ASSIGNMENT> All lines below containing the string "reciprocal" are to be copied.

Items from a data source>
--*--

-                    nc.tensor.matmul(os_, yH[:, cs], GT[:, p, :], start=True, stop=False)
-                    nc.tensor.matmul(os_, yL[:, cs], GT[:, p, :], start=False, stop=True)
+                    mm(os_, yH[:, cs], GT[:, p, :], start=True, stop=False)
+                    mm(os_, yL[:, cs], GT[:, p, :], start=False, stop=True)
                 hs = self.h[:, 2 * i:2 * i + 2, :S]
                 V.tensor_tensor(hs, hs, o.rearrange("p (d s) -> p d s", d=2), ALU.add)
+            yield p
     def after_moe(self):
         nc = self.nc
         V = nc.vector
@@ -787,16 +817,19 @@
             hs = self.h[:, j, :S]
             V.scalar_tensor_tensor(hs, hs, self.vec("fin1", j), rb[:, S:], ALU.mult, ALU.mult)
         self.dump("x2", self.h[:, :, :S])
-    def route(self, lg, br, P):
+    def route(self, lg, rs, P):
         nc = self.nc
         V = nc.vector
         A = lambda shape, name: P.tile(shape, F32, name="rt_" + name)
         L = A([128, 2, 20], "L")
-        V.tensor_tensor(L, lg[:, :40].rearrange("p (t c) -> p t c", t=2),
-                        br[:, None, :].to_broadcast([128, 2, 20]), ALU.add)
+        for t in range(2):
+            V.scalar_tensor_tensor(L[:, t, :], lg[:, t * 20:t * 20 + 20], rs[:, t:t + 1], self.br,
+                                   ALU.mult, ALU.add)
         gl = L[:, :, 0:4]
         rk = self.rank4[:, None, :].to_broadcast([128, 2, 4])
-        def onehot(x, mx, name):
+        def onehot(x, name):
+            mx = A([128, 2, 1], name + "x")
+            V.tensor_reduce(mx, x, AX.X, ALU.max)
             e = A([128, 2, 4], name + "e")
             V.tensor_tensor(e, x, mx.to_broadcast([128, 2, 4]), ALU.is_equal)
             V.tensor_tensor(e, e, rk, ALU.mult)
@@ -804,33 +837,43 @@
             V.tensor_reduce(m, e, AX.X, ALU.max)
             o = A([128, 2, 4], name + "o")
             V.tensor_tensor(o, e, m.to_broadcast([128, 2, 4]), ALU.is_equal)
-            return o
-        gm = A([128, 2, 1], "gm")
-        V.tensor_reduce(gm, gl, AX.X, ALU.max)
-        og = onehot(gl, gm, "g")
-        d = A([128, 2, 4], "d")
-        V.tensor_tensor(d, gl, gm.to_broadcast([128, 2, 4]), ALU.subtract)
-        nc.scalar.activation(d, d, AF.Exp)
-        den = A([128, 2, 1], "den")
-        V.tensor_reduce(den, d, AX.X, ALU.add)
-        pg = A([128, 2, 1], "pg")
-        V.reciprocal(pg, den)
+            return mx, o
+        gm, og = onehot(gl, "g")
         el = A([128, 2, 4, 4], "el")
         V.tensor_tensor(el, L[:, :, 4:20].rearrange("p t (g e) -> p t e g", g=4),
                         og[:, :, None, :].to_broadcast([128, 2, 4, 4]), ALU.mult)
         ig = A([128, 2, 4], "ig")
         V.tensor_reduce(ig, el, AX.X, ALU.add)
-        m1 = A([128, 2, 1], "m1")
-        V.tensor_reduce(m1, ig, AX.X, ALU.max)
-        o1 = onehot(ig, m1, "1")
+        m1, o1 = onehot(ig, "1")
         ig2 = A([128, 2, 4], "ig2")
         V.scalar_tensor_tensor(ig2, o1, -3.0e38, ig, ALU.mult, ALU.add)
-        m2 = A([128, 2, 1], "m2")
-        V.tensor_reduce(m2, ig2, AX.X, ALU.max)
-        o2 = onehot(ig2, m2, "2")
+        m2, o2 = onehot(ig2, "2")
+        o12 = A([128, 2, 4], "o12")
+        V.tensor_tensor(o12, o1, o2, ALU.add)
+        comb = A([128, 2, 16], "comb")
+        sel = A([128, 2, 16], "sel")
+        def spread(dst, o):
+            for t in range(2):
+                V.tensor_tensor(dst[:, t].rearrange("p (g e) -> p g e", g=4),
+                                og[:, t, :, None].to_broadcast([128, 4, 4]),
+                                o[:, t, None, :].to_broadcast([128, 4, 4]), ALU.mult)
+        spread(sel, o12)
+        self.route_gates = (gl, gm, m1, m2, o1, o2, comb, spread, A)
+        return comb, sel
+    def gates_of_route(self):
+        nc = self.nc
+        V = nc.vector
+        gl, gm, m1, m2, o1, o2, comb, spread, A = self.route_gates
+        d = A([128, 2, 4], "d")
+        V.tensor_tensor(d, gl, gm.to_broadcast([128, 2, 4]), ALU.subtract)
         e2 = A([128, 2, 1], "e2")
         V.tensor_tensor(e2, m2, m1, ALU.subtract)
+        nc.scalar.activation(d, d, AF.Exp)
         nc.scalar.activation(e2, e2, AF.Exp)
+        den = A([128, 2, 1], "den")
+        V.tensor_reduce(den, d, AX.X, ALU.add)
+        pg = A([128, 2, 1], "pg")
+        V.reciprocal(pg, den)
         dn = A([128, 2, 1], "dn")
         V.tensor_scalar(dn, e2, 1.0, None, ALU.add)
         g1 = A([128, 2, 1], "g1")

--*--

FINISHED TASK>
-        V.reciprocal(pg, den)
+        V.reciprocal(pg, den)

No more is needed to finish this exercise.